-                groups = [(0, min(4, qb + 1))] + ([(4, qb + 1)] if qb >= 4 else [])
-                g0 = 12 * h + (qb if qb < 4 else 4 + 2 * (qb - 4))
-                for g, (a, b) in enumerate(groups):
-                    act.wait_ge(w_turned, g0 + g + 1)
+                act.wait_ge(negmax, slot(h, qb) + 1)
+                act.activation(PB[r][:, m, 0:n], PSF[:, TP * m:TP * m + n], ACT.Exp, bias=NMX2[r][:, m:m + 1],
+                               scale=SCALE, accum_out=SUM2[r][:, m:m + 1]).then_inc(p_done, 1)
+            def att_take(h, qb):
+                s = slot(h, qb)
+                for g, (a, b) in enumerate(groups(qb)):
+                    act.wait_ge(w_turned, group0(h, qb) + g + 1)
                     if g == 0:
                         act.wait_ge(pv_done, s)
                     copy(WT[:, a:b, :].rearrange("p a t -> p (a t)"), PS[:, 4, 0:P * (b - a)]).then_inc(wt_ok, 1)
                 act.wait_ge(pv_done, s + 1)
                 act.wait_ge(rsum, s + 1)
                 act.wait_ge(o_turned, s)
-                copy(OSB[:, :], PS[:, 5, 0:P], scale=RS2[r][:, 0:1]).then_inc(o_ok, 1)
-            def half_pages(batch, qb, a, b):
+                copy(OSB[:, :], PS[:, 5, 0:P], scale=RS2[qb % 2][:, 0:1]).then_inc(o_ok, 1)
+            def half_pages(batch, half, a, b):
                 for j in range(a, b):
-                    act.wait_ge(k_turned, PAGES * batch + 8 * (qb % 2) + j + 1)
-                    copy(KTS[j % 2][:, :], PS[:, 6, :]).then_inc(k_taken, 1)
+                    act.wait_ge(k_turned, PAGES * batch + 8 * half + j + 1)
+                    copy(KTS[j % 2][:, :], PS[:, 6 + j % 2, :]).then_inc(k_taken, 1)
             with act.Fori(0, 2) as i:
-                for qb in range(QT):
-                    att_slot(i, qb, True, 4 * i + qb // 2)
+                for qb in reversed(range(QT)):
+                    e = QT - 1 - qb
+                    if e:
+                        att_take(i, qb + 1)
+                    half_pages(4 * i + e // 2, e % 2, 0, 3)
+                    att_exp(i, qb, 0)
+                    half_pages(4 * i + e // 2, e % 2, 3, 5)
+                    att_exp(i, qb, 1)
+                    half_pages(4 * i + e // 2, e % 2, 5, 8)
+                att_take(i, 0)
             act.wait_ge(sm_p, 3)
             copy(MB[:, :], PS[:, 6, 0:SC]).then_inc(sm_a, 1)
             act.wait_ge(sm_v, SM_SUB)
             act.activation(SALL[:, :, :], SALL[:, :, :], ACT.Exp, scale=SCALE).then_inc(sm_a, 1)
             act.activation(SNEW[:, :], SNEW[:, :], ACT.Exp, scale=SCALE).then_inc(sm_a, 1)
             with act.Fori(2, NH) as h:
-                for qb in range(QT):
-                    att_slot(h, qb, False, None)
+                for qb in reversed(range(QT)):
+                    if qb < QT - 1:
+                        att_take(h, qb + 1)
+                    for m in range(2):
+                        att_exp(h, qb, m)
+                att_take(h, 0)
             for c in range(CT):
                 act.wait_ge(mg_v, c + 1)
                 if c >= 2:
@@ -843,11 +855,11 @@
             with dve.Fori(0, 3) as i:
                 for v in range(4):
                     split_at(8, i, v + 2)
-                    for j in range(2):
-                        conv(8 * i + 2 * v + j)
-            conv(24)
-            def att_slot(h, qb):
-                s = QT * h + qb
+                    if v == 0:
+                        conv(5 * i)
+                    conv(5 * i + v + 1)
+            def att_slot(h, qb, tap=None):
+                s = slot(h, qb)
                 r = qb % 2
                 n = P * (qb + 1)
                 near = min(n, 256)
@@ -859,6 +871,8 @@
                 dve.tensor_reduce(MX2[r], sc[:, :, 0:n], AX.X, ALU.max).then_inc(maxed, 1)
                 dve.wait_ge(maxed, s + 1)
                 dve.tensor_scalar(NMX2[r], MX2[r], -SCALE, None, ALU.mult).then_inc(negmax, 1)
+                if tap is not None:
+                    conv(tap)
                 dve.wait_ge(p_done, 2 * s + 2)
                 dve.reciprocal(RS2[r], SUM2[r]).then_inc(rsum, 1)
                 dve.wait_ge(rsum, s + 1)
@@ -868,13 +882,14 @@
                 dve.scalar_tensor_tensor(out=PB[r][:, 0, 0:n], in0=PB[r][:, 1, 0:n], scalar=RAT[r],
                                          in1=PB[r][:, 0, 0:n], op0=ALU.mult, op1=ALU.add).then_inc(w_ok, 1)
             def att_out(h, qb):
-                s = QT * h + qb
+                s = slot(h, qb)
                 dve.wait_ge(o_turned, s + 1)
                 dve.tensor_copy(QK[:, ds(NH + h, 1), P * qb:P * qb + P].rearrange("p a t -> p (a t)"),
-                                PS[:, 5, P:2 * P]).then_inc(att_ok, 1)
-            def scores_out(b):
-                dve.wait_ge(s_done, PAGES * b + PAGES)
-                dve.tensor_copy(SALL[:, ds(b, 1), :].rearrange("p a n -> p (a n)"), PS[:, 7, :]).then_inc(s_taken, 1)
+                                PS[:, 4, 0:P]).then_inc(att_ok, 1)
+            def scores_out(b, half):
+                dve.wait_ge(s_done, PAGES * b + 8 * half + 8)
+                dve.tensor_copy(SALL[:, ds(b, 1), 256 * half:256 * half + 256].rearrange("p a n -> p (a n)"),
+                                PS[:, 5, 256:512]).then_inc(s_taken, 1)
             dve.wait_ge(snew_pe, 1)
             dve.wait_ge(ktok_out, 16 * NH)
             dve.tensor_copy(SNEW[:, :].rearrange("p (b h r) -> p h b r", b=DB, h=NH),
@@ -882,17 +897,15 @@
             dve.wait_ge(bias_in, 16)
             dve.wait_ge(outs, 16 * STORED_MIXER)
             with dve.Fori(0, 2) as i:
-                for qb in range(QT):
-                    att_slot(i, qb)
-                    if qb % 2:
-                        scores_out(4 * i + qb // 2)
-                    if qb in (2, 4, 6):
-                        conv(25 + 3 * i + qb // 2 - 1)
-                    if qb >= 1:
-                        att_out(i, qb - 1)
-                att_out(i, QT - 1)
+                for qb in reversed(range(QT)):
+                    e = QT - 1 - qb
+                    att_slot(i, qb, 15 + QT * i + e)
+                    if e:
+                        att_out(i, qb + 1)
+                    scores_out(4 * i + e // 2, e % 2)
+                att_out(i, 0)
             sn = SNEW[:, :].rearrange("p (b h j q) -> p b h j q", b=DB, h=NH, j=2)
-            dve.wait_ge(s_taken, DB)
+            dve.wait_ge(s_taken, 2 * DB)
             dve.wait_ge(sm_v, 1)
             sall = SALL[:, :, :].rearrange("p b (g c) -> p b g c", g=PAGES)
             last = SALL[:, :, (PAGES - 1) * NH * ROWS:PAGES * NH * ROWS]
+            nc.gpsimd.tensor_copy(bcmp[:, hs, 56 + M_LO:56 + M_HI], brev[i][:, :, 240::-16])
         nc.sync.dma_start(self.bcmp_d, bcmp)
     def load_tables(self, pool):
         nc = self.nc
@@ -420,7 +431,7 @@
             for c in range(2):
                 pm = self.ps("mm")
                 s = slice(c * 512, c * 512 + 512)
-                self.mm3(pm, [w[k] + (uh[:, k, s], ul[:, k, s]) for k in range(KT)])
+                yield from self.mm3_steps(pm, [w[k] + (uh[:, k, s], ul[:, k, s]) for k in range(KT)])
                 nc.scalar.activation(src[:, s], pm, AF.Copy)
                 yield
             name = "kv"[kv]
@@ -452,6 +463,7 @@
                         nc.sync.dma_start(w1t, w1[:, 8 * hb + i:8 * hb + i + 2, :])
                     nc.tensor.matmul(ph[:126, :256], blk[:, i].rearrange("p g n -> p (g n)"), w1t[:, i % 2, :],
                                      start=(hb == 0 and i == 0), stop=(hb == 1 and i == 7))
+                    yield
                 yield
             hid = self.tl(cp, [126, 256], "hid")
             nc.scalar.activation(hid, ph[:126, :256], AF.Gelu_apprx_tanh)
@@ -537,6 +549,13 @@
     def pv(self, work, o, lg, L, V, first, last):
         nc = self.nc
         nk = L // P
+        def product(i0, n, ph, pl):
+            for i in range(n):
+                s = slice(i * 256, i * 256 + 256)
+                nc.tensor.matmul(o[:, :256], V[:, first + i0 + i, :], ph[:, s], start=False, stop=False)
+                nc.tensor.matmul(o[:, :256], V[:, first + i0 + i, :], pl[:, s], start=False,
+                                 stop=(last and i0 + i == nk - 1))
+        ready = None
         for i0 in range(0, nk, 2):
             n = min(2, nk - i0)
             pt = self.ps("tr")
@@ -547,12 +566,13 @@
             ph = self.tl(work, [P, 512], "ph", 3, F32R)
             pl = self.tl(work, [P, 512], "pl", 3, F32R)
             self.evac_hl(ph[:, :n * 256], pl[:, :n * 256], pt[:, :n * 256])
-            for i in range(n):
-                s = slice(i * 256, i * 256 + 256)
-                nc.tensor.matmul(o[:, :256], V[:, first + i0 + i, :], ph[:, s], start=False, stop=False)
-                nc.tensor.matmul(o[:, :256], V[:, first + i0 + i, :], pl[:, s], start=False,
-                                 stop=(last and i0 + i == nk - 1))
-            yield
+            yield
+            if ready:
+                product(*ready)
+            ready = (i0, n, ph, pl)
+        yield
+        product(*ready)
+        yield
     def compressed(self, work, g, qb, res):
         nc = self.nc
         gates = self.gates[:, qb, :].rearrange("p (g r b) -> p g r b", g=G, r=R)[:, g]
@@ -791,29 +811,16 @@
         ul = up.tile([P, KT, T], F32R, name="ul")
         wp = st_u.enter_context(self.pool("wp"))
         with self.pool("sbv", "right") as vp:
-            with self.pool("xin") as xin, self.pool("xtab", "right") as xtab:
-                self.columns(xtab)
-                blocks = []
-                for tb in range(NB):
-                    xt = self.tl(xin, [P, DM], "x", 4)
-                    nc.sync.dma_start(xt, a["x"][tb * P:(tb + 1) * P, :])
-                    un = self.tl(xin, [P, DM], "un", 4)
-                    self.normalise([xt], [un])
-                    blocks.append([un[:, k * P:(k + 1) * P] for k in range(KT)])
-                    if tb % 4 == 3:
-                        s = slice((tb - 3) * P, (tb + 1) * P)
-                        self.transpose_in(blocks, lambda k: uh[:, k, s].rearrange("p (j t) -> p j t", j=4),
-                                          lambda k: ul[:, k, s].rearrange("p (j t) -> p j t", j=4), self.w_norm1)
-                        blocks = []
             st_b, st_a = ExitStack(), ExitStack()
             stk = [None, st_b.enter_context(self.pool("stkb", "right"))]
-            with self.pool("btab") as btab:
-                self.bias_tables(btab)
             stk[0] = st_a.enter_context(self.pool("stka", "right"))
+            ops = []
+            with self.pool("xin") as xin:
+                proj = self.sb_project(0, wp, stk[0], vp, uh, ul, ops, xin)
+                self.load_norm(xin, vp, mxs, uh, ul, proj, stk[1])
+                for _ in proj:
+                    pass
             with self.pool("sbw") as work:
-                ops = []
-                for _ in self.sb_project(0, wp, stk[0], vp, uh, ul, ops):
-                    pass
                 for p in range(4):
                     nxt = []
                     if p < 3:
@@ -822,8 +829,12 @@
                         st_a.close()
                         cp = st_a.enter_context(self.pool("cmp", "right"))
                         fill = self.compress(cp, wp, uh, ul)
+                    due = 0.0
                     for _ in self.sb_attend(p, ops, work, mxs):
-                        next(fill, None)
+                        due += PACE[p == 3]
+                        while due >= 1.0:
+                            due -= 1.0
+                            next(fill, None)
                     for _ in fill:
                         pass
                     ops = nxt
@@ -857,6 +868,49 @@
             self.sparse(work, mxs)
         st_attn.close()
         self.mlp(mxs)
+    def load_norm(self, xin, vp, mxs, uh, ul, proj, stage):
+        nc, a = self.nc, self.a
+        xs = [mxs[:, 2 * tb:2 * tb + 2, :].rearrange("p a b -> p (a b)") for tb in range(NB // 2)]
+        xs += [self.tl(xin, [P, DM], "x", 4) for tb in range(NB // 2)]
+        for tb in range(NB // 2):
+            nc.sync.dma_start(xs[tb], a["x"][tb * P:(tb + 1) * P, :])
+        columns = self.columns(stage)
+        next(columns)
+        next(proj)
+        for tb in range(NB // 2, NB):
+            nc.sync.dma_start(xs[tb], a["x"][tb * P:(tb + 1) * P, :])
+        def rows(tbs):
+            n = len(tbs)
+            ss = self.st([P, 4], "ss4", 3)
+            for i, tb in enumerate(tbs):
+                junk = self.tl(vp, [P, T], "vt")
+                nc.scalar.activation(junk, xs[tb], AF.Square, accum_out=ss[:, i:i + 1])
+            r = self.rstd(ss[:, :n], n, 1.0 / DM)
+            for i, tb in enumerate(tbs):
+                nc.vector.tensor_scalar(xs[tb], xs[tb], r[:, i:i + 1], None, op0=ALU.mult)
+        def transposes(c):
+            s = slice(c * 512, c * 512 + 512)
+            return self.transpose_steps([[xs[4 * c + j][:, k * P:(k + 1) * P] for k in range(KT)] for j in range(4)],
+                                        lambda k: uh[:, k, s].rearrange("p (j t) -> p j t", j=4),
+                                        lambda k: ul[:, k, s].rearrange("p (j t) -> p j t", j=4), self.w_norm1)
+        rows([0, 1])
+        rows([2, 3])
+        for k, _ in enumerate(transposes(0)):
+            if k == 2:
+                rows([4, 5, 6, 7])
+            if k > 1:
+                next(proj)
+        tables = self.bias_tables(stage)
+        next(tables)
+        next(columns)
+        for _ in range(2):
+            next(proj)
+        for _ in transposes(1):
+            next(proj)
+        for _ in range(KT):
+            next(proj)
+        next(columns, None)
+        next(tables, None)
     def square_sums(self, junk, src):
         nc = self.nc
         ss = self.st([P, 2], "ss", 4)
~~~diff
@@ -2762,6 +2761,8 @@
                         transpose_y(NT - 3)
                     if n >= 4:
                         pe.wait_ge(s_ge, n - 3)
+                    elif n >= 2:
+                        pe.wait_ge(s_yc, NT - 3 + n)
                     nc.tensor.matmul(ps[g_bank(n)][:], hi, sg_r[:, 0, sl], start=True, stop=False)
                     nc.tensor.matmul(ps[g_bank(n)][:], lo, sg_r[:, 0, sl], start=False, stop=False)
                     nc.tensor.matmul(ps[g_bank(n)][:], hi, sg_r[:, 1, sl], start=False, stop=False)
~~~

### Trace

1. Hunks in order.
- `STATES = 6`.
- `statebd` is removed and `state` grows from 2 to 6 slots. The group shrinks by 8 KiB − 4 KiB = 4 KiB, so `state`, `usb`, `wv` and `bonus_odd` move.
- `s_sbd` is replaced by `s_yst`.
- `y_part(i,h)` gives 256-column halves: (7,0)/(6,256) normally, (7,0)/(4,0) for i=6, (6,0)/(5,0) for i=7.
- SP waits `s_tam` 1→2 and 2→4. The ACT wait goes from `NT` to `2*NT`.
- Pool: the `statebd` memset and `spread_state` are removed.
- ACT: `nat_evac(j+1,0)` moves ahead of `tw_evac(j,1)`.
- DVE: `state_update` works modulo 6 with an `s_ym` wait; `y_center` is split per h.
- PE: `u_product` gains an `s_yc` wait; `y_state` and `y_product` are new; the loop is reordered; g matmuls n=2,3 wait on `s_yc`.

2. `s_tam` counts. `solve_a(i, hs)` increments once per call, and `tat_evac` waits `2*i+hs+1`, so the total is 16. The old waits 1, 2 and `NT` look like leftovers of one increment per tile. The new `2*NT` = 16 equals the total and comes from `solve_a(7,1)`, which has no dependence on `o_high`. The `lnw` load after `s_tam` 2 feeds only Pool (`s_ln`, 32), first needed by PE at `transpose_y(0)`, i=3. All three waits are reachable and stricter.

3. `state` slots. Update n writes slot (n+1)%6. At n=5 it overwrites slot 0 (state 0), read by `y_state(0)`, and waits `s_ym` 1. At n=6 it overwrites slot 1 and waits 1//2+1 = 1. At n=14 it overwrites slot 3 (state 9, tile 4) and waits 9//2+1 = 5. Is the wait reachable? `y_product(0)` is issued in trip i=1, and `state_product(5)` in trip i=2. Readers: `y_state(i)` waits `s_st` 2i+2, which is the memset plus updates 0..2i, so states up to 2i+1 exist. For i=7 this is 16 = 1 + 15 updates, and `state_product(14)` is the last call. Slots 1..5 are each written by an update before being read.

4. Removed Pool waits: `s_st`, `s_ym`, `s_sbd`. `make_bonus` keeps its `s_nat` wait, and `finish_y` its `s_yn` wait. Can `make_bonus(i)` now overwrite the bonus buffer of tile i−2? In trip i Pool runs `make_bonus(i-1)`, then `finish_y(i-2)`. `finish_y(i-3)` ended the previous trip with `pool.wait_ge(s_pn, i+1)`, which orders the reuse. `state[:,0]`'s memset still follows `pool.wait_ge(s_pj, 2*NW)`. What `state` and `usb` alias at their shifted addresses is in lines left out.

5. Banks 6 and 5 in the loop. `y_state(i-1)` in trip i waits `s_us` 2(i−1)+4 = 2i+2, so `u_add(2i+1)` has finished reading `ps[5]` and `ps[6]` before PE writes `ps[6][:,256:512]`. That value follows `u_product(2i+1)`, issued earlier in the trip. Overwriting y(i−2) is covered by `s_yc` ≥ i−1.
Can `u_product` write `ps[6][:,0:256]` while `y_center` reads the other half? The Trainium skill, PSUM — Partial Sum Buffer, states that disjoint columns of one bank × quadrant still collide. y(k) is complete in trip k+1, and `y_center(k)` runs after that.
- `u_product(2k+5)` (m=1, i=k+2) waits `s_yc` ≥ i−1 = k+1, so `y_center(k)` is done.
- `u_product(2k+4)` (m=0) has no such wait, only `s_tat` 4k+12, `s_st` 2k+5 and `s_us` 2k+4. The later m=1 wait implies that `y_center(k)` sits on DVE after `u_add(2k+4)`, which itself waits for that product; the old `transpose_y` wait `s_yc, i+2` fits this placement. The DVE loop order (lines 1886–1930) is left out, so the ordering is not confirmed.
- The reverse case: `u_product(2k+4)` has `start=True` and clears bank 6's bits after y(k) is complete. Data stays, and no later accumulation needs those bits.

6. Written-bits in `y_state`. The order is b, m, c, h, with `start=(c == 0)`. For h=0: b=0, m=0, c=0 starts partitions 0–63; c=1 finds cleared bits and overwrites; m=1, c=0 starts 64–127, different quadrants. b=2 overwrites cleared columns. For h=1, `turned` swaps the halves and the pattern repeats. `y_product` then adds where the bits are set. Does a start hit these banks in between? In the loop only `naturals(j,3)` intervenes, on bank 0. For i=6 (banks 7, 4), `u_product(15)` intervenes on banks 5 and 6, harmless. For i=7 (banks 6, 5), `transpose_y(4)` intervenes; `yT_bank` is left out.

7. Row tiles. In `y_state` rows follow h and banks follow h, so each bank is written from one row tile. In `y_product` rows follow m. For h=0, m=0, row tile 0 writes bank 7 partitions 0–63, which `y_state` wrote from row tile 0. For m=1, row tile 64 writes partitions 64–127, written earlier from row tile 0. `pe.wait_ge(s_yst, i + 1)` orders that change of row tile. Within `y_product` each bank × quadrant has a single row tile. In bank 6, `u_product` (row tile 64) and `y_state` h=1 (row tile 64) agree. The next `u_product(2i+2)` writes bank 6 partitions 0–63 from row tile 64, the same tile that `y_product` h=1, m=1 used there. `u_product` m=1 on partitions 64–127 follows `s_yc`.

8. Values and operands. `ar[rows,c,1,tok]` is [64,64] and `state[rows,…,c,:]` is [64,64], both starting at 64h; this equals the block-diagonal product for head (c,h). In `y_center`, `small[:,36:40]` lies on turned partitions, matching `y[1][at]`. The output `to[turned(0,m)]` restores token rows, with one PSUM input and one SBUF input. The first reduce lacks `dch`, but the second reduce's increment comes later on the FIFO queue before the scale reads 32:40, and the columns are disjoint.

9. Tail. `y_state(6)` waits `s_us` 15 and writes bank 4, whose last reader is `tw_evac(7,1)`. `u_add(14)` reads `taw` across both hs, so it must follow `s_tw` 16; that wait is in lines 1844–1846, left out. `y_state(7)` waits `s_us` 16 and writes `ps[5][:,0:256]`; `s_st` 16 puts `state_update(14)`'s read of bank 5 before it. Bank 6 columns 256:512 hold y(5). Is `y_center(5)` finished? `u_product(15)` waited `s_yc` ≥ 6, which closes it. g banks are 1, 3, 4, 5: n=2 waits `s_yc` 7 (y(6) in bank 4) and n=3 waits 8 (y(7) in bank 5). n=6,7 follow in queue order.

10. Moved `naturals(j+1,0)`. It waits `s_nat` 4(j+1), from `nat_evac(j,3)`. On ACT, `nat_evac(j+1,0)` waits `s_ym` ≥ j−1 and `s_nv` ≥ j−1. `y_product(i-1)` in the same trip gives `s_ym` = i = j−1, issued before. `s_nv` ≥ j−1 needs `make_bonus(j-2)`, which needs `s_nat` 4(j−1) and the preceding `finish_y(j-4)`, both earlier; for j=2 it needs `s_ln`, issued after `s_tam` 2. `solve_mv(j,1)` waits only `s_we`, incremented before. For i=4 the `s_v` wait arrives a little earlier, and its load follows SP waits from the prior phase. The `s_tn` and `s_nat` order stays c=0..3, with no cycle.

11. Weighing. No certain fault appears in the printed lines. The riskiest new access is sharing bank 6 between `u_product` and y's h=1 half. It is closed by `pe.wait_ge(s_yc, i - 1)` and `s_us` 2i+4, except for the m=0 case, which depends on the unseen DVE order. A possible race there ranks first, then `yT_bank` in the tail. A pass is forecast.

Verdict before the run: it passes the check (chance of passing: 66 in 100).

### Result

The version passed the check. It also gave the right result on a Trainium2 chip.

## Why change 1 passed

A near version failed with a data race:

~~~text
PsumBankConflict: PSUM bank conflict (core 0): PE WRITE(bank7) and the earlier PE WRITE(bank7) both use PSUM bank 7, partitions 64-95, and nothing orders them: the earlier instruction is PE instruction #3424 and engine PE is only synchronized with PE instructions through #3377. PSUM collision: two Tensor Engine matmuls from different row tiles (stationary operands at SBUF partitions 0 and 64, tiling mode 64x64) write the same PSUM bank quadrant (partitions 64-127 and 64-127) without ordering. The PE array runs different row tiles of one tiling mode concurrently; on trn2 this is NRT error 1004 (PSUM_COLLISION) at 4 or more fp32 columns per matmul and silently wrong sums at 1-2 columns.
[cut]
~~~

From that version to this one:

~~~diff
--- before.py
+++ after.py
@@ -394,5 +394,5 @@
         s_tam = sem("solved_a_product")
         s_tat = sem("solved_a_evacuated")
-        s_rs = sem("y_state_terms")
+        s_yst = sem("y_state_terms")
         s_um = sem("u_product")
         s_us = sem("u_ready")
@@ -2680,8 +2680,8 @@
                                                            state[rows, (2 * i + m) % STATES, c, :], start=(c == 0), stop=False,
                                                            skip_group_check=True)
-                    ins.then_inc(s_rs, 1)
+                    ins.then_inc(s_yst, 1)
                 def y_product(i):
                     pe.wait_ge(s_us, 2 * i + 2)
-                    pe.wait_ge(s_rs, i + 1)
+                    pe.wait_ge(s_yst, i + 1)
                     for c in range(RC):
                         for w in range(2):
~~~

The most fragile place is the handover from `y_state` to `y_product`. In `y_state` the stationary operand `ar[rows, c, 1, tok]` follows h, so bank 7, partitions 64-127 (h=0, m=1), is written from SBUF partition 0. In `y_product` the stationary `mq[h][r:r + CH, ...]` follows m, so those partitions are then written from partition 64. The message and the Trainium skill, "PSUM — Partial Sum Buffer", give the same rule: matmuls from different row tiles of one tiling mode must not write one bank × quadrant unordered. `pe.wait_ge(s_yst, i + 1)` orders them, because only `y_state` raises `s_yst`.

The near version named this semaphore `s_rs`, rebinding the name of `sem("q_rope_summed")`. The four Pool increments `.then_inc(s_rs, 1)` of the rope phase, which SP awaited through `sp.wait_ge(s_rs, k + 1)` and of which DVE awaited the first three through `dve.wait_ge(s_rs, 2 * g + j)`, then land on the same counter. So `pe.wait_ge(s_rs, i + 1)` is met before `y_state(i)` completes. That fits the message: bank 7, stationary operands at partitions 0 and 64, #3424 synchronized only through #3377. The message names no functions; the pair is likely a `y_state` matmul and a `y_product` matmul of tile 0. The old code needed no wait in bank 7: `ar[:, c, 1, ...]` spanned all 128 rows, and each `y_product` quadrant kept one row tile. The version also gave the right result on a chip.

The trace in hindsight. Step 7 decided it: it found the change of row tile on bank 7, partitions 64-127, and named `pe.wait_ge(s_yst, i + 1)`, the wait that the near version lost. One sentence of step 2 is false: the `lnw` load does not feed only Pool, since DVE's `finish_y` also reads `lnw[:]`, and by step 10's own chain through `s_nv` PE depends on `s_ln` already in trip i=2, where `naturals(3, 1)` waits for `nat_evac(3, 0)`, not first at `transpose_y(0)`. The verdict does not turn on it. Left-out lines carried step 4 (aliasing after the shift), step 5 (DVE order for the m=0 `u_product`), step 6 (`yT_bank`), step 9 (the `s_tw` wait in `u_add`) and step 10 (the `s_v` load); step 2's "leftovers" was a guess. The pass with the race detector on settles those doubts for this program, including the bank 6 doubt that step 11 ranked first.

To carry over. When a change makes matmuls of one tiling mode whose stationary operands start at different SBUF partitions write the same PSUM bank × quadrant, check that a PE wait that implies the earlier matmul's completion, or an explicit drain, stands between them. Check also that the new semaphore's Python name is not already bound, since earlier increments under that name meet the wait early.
■ ■ ■
*Requirement:*
All lines above from the one with "(6,0)/(5,0) for i=7." to the one with "reachable and stricter.", inclusive, should be copied exactly, and no other lines.

*Your solution:*
- `y_part(i,h)` gives 256-column halves: (7,0)/(6,256) normally, (7,0)/(4,0) for i=6, (6,0)/(5,0) for i=7.
- SP waits `s_tam` 1→2 and 2→4. The ACT wait goes from `NT` to `2*NT`.
- Pool: the `statebd` memset and `spread_state` are removed.
- ACT: `nat_evac(j+1,0)` moves ahead of `tw_evac(j,1)`.
- DVE: `state_update` works modulo 6 with an `s_ym` wait; `y_center` is split per h.
- PE: `u_product` gains an `s_yc` wait; `y_state` and `y_product` are new; the loop is reordered; g matmuls n=2,3 wait on `s_yc`.

2. `s_tam` counts. `solve_a(i, hs)` increments once per call, and `tat_evac` waits `2*i+hs+1`, so the total is 16. The old waits 1, 2 and `NT` look like leftovers of one increment per tile. The new `2*NT` = 16 equals the total and comes from `solve_a(7,1)`, which has no dependence on `o_high`. The `lnw` load after `s_tam` 2 feeds only Pool (`s_ln`, 32), first needed by PE at `transpose_y(0)`, i=3. All three waits are reachable and stricter.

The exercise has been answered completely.